- [DESCRIPTION OF THE TASK]: Of the lines below, write out exactly those from the line with "(64, 2) becomes" through the line with "4. Do the step-81", both included, and skip the rest.

[[ DATASET CONTENT open ]]

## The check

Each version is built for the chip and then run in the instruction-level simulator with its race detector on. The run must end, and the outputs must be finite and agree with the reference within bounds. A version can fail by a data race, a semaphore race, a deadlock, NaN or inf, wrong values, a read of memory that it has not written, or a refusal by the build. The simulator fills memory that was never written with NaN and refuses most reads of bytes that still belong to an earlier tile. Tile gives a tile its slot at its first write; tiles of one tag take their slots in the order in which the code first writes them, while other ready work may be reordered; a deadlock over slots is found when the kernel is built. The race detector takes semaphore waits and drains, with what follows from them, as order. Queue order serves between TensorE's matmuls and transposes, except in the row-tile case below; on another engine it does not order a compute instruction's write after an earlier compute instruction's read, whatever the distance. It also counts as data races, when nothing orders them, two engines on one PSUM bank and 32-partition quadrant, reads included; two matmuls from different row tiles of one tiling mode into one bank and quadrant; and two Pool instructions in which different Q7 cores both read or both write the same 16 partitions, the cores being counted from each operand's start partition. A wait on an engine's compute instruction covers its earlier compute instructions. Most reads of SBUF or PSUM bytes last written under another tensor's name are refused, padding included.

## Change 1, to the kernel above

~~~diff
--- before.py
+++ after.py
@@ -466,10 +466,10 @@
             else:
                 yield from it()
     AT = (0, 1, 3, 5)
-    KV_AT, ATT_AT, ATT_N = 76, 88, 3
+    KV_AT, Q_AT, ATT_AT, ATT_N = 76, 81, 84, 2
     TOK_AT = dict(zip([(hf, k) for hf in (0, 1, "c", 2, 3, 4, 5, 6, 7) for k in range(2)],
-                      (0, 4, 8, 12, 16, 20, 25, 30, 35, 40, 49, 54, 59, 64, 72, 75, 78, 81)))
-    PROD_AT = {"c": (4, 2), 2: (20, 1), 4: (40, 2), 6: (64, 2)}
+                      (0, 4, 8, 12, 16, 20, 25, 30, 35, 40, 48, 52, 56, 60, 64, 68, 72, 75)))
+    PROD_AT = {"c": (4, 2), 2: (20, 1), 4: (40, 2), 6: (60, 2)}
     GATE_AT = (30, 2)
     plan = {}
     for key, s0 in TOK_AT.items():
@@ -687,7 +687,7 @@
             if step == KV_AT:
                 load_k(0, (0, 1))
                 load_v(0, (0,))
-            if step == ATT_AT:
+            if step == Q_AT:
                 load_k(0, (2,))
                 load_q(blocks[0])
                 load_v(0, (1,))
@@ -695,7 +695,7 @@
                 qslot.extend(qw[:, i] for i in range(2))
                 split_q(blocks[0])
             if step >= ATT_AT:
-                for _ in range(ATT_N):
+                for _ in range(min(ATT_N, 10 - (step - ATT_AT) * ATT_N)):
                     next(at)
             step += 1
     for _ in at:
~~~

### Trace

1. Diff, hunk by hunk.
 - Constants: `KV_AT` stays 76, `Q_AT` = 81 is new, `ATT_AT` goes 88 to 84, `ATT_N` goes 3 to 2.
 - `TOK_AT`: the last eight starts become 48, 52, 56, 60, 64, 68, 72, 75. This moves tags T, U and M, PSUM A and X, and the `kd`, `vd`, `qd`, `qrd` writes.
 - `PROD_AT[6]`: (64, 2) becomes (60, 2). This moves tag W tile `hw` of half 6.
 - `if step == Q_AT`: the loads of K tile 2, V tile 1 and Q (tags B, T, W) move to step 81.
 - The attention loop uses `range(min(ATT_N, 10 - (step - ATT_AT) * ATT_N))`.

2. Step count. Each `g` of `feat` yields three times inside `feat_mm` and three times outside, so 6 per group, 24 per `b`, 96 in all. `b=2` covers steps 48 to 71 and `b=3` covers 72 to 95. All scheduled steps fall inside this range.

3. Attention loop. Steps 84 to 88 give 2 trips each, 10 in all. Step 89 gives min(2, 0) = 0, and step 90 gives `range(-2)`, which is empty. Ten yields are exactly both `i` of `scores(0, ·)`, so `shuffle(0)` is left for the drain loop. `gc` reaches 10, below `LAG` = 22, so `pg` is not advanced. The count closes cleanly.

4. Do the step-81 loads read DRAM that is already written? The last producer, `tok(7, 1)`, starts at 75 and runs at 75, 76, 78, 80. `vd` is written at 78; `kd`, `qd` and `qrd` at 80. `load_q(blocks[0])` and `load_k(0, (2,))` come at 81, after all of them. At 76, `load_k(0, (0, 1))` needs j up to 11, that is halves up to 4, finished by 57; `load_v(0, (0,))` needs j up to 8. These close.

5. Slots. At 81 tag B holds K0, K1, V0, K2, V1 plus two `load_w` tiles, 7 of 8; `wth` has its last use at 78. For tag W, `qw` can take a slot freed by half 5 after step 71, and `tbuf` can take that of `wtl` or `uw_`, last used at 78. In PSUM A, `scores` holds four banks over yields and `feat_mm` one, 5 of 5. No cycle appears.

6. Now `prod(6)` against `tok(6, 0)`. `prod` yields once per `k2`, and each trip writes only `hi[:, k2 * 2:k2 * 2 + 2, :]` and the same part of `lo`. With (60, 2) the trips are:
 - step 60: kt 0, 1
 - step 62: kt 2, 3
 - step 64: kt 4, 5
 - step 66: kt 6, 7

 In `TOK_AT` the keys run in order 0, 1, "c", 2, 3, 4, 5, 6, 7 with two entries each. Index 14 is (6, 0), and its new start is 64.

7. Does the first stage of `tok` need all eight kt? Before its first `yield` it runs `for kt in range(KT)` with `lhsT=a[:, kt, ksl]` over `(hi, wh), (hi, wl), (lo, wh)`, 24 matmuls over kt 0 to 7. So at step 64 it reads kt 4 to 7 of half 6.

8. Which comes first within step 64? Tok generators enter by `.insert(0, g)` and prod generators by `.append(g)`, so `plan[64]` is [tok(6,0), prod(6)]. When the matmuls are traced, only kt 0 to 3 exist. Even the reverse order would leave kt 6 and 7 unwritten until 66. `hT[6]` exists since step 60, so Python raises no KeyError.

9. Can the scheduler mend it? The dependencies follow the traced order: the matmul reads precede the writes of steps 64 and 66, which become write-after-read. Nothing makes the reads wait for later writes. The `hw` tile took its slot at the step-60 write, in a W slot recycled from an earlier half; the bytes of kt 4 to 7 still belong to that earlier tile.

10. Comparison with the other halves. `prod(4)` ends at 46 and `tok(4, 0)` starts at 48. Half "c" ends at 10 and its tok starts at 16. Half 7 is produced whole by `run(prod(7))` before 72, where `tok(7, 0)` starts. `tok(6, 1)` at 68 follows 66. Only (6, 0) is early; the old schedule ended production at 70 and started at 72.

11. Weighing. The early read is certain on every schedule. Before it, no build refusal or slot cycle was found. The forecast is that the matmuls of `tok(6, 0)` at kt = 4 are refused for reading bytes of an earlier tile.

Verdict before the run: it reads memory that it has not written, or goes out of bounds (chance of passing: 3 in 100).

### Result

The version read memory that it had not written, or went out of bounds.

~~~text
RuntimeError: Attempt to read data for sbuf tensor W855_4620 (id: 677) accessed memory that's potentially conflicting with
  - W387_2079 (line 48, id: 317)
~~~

[[ DATASET CONTENT closed ]]

- [EXERCISE RESPONSE]:
 - `PROD_AT[6]`: (64, 2) becomes (60, 2). This moves tag W tile `hw` of half 6.
 - `if step == Q_AT`: the loads of K tile 2, V tile 1 and Q (tags B, T, W) move to step 81.
 - The attention loop uses `range(min(ATT_N, 10 - (step - ATT_AT) * ATT_N))`.

2. Step count. Each `g` of `feat` yields three times inside `feat_mm` and three times outside, so 6 per group, 24 per `b`, 96 in all. `b=2` covers steps 48 to 71 and `b=3` covers 72 to 95. All scheduled steps fall inside this range.

3. Attention loop. Steps 84 to 88 give 2 trips each, 10 in all. Step 89 gives min(2, 0) = 0, and step 90 gives `range(-2)`, which is empty. Ten yields are exactly both `i` of `scores(0, ·)`, so `shuffle(0)` is left for the drain loop. `gc` reaches 10, below `LAG` = 22, so `pg` is not advanced. The count closes cleanly.

4. Do the step-81 loads read DRAM that is already written? The last producer, `tok(7, 1)`, starts at 75 and runs at 75, 76, 78, 80. `vd` is written at 78; `kd`, `qd` and `qrd` at 80. `load_q(blocks[0])` and `load_k(0, (2,))` come at 81, after all of them. At 76, `load_k(0, (0, 1))` needs j up to 11, that is halves up to 4, finished by 57; `load_v(0, (0,))` needs j up to 8. These close.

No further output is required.